Supplied data section start

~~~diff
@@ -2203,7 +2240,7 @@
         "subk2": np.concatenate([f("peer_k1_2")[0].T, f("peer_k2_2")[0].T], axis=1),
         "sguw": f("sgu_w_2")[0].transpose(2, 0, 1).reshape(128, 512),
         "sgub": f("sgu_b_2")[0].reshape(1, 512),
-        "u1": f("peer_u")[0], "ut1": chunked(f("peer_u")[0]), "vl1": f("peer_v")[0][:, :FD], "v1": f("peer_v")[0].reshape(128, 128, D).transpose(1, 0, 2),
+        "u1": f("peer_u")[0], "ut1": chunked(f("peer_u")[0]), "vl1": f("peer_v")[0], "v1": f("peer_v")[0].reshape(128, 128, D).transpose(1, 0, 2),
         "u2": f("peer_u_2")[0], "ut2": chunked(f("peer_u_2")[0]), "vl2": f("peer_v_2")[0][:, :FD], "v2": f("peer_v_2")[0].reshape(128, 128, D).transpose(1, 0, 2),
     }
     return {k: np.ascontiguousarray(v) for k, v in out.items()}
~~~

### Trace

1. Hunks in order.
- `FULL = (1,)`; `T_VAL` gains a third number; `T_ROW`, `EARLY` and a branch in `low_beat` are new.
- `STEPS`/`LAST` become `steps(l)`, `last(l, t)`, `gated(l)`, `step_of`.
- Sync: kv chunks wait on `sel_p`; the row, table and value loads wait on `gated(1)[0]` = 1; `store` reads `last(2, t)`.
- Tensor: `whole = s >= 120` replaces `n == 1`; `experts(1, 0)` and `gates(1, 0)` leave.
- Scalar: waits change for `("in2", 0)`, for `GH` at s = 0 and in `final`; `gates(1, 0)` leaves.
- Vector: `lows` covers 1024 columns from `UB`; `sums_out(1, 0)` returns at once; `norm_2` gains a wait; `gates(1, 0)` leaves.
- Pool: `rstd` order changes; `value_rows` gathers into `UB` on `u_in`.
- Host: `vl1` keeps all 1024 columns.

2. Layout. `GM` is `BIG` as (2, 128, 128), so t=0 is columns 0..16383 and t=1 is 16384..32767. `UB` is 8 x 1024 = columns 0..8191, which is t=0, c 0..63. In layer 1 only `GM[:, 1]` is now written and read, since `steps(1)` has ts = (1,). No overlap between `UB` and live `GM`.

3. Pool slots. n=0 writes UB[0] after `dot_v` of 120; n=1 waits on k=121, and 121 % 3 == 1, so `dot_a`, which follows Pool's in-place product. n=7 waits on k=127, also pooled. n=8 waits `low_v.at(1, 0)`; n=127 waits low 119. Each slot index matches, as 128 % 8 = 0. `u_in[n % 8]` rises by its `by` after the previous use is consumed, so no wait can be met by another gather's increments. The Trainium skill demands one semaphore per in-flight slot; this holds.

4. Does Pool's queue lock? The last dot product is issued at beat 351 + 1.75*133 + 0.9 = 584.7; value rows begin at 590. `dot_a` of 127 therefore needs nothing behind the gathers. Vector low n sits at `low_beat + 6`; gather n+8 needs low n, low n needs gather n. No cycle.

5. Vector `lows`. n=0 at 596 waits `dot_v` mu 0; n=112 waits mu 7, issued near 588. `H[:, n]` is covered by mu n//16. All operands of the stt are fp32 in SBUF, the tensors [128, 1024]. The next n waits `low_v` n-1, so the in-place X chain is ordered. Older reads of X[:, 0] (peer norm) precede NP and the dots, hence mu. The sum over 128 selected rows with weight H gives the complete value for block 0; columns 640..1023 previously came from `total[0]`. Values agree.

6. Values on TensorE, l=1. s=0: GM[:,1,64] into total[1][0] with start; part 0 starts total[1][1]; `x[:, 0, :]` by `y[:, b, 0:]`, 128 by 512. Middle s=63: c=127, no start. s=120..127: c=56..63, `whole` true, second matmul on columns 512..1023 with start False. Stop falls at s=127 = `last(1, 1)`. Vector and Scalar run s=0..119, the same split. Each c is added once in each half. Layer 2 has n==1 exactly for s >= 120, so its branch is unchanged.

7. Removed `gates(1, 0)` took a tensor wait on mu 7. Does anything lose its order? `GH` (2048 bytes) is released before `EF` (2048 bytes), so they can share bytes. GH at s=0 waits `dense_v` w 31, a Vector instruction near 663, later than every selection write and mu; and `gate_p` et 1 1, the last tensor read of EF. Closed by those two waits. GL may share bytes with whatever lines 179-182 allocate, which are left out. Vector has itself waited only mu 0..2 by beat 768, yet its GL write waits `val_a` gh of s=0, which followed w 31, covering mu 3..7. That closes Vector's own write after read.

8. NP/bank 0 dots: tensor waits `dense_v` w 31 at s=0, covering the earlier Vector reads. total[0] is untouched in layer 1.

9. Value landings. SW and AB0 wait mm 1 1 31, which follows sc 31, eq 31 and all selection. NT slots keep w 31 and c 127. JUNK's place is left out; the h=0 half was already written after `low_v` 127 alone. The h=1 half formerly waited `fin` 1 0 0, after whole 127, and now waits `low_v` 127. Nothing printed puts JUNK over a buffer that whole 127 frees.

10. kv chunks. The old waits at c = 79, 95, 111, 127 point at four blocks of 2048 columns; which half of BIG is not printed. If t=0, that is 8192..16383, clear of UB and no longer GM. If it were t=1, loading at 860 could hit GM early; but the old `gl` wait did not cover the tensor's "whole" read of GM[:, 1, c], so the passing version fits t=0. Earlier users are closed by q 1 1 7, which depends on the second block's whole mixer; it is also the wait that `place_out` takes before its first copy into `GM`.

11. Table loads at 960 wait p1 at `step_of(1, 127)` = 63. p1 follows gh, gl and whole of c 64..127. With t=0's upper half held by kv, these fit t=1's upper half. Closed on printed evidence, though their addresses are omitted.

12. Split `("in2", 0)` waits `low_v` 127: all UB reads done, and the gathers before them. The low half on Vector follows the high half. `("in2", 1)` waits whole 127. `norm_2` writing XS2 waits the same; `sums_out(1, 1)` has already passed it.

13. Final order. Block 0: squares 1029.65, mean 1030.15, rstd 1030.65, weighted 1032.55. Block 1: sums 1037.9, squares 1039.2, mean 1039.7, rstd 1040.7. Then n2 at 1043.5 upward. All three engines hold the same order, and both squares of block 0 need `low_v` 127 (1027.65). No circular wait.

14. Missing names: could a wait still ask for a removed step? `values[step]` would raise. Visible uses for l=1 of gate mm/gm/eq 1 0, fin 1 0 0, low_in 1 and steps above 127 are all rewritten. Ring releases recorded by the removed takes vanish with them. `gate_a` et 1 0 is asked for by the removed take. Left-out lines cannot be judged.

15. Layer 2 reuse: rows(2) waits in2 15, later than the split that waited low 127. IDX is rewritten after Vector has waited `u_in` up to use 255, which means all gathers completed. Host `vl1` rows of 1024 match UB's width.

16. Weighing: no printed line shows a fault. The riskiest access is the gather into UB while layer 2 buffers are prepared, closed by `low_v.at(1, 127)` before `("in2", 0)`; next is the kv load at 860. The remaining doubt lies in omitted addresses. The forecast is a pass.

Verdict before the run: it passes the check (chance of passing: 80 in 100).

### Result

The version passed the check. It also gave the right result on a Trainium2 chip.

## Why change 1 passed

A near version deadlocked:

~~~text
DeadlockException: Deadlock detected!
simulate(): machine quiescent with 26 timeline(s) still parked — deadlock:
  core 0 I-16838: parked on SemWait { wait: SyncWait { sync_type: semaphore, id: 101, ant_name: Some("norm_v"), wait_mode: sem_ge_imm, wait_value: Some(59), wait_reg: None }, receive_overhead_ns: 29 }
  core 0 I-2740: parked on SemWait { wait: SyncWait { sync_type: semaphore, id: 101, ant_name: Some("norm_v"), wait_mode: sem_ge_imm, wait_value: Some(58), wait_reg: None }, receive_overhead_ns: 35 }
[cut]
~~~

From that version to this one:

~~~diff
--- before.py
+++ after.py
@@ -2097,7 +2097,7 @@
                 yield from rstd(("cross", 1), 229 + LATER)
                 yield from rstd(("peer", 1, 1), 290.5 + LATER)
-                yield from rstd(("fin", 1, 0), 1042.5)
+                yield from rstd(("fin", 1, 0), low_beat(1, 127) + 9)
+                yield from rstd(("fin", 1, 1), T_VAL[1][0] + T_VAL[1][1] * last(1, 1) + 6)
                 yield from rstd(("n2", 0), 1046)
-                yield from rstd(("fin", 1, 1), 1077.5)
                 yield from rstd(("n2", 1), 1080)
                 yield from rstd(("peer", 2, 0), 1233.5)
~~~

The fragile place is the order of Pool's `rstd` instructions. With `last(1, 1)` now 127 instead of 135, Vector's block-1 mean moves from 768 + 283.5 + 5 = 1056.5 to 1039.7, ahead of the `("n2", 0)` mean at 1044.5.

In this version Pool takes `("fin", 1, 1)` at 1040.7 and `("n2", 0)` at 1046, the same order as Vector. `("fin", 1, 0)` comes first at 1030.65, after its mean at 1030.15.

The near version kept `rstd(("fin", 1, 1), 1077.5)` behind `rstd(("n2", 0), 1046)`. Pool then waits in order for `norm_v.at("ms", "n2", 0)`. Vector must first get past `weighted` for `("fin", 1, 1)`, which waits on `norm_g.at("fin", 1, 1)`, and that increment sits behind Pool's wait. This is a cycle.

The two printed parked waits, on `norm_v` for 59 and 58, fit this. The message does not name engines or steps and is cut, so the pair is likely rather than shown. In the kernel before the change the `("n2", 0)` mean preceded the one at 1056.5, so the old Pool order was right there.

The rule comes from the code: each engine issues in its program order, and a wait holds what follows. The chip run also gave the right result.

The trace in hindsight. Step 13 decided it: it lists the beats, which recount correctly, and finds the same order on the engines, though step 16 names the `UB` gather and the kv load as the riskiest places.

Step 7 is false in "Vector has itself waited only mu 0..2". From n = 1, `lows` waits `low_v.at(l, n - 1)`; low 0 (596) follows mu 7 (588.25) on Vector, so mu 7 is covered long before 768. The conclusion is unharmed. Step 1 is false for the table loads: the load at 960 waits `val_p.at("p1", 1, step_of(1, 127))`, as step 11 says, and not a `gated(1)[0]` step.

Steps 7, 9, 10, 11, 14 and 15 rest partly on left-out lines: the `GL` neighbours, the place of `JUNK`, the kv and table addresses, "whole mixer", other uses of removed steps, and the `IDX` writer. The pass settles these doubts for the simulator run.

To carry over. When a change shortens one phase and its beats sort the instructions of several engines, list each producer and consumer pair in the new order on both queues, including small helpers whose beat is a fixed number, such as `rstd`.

Supplied data section end

== Problem description ==
In the listing above, find the line with "covers 1024 columns" and the line with "at 596 waits"; set down exactly those two lines and every line between them, nothing more.

== Task solution ==
- Vector: `lows` covers 1024 columns from `UB`; `sums_out(1, 0)` returns at once; `norm_2` gains a wait; `gates(1, 0)` leaves.
- Pool: `rstd` order changes; `value_rows` gathers into `UB` on `u_in`.
- Host: `vl1` keeps all 1024 columns.

2. Layout. `GM` is `BIG` as (2, 128, 128), so t=0 is columns 0..16383 and t=1 is 16384..32767. `UB` is 8 x 1024 = columns 0..8191, which is t=0, c 0..63. In layer 1 only `GM[:, 1]` is now written and read, since `steps(1)` has ts = (1,). No overlap between `UB` and live `GM`.

3. Pool slots. n=0 writes UB[0] after `dot_v` of 120; n=1 waits on k=121, and 121 % 3 == 1, so `dot_a`, which follows Pool's in-place product. n=7 waits on k=127, also pooled. n=8 waits `low_v.at(1, 0)`; n=127 waits low 119. Each slot index matches, as 128 % 8 = 0. `u_in[n % 8]` rises by its `by` after the previous use is consumed, so no wait can be met by another gather's increments. The Trainium skill demands one semaphore per in-flight slot; this holds.

4. Does Pool's queue lock? The last dot product is issued at beat 351 + 1.75*133 + 0.9 = 584.7; value rows begin at 590. `dot_a` of 127 therefore needs nothing behind the gathers. Vector low n sits at `low_beat + 6`; gather n+8 needs low n, low n needs gather n. No cycle.

5. Vector `lows`. n=0 at 596 waits `dot_v` mu 0; n=112 waits mu 7, issued near 588. `H[:, n]` is covered by mu n//16. All operands of the stt are fp32 in SBUF, the tensors [128, 1024]. The next n waits `low_v` n-1, so the in-place X chain is ordered. Older reads of X[:, 0] (peer norm) precede NP and the dots, hence mu. The sum over 128 selected rows with weight H gives the complete value for block 0; columns 640..1023 previously came from `total[0]`. Values agree.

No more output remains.